* Exercise data *
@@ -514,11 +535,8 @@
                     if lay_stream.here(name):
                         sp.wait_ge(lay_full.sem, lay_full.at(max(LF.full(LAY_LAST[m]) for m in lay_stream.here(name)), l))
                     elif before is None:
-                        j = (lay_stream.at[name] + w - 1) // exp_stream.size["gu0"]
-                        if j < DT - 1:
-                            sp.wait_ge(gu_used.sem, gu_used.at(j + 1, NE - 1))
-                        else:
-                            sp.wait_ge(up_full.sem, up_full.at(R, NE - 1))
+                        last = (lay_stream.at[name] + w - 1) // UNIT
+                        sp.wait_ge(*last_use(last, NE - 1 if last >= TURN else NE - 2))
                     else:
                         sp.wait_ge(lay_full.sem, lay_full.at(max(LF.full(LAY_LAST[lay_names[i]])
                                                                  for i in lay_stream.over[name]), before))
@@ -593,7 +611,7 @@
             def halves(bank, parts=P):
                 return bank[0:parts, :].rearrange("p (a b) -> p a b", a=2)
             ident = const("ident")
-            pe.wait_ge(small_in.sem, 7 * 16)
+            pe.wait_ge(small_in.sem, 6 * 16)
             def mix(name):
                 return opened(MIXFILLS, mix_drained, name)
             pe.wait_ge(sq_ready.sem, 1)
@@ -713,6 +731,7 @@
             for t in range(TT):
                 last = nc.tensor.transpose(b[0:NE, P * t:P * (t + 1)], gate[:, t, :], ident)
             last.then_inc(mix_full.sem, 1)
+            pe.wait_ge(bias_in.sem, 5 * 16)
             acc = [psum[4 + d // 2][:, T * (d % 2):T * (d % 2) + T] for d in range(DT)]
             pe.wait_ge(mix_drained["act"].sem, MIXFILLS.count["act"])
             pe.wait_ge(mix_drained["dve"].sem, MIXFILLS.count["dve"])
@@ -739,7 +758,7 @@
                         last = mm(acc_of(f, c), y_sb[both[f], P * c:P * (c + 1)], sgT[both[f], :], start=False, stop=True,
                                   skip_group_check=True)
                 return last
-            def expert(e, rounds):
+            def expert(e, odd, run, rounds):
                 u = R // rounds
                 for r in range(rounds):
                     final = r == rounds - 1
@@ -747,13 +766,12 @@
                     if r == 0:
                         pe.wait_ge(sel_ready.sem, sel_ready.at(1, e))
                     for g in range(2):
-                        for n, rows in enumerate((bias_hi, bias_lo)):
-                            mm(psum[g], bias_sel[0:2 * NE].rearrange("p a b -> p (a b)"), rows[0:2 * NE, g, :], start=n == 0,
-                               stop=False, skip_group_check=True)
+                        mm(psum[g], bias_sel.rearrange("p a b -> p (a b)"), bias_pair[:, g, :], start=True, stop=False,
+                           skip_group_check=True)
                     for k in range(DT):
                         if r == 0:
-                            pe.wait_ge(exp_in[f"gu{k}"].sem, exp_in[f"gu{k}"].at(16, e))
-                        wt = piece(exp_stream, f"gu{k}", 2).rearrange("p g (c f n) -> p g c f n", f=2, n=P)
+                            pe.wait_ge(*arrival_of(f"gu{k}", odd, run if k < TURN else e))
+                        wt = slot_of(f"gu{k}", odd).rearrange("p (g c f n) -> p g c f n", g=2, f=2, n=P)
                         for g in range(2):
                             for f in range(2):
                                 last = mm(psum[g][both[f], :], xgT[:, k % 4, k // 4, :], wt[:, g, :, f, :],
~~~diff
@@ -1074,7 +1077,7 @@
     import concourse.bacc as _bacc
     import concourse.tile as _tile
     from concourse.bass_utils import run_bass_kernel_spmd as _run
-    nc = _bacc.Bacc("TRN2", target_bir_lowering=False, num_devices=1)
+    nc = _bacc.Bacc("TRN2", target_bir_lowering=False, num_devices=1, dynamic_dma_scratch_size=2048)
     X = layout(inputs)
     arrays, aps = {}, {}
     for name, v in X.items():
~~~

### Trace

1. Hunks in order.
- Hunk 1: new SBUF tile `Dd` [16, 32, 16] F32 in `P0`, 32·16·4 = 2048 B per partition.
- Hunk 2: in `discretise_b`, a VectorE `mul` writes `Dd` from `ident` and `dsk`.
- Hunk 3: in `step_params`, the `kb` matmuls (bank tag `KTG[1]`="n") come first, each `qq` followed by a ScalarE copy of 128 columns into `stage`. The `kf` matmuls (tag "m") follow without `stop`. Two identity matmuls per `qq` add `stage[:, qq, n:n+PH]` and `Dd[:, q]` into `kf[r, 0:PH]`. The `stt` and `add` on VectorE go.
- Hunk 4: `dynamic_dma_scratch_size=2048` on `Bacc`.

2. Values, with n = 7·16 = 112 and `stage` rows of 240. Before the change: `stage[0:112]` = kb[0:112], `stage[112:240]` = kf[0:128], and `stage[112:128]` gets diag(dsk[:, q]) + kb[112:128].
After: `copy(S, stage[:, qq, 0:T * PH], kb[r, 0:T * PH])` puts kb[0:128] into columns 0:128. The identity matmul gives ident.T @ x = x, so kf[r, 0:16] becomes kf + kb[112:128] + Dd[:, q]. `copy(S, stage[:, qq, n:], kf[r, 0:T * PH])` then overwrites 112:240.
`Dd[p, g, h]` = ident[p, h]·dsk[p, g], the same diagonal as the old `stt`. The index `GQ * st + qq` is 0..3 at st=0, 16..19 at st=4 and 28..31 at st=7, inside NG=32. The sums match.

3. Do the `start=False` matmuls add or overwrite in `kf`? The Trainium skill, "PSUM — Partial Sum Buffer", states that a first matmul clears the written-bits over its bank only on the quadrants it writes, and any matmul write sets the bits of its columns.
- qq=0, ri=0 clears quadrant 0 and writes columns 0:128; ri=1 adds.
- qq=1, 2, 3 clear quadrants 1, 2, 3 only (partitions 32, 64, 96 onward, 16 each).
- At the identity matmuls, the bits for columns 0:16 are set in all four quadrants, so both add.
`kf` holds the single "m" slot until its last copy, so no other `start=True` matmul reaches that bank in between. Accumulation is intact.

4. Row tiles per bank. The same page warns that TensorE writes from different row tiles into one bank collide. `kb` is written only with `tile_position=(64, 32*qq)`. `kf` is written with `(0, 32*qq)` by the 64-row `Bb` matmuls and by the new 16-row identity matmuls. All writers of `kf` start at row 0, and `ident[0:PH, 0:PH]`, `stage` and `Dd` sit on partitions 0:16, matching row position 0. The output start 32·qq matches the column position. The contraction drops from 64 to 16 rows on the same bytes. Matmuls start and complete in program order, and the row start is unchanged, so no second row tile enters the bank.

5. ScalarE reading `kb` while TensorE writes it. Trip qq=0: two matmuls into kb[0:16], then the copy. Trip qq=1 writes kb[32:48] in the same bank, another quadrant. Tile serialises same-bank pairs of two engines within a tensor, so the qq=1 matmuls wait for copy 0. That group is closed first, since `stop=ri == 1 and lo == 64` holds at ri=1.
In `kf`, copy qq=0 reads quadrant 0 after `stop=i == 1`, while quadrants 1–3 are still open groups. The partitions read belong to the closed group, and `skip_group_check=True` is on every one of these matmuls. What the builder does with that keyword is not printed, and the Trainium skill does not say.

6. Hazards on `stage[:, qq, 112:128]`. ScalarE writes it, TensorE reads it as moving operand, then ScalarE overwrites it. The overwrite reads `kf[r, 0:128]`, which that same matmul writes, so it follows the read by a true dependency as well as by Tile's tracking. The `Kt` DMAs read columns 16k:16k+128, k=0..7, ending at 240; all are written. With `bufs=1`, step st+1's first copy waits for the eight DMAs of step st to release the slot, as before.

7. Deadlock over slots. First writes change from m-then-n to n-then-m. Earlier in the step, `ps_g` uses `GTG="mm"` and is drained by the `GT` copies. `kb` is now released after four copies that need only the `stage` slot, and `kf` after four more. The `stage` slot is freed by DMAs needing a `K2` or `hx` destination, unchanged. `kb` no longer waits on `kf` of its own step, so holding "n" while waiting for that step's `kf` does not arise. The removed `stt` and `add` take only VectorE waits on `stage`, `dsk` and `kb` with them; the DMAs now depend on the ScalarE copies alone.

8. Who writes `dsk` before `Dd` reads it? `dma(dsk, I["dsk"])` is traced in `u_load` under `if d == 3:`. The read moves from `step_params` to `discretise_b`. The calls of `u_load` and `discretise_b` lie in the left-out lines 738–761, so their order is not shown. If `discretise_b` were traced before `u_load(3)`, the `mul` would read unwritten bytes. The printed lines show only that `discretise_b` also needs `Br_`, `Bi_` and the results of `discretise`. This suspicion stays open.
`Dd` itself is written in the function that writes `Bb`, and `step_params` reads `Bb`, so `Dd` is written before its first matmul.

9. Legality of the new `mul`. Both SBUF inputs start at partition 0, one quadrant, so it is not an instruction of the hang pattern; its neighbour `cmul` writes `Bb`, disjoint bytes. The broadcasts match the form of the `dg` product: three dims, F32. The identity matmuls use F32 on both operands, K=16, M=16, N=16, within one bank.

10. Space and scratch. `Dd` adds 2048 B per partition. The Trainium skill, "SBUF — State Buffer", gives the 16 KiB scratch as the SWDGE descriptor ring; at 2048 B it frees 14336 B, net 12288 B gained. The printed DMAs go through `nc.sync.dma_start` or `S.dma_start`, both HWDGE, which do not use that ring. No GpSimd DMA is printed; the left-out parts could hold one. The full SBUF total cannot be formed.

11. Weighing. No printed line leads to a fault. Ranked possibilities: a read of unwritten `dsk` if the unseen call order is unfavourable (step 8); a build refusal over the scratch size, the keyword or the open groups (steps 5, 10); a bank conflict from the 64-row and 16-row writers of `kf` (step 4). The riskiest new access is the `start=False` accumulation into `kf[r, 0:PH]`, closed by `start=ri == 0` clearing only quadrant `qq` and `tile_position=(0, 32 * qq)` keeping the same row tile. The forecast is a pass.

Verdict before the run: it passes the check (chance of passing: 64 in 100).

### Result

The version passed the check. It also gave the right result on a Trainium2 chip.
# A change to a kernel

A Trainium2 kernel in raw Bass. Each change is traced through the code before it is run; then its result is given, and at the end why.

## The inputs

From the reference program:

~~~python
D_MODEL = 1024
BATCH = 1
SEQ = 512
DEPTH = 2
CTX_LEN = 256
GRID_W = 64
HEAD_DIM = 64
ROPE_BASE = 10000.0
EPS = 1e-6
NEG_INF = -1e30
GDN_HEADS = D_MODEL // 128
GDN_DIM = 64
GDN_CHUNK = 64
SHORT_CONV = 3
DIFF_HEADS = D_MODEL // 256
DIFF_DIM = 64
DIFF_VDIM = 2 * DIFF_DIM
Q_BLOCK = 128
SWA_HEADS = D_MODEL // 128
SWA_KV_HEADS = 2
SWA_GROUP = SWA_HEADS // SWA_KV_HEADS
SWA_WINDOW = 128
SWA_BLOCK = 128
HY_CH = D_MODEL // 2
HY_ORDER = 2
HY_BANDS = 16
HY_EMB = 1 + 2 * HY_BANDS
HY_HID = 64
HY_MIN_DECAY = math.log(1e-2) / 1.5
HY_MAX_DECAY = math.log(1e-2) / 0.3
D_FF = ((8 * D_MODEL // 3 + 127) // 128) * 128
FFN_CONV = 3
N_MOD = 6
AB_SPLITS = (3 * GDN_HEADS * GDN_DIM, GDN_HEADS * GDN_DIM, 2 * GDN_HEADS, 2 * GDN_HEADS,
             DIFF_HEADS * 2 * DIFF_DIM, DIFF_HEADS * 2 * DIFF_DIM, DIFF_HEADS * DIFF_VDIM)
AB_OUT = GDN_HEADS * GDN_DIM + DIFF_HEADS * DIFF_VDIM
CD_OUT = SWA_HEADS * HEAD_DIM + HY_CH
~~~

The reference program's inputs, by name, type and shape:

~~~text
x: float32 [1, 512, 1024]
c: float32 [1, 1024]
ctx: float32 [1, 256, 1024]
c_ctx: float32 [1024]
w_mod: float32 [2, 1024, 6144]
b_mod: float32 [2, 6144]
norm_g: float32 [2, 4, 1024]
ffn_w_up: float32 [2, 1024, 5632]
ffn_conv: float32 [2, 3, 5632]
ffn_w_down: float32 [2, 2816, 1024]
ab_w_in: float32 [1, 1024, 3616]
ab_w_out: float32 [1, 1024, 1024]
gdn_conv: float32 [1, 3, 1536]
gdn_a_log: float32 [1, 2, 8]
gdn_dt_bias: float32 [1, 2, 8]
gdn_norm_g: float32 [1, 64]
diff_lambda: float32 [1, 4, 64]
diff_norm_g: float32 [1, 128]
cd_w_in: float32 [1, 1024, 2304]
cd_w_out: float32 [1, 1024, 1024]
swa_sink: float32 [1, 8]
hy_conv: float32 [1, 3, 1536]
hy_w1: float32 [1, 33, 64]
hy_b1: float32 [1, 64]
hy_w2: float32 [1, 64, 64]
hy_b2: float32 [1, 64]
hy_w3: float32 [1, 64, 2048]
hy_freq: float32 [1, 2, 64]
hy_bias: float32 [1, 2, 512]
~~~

* Assigned task *
Everything starting at the line containing "- Hunk 2: in" and ending at the line containing "- Hunk 3: in" in the records above should be repeated exactly, and only that.

* Expected answer *
- Hunk 2: in `discretise_b`, a VectorE `mul` writes `Dd` from `ident` and `dsk`.
- Hunk 3: in `step_params`, the `kb` matmuls (bank tag `KTG[1]`="n") come first, each `qq` followed by a ScalarE copy of 128 columns into `stage`. The `kf` matmuls (tag "m") follow without `stop`. Two identity matmuls per `qq` add `stage[:, qq, n:n+PH]` and `Dd[:, q]` into `kf[r, 0:PH]`. The `stt` and `add` on VectorE go.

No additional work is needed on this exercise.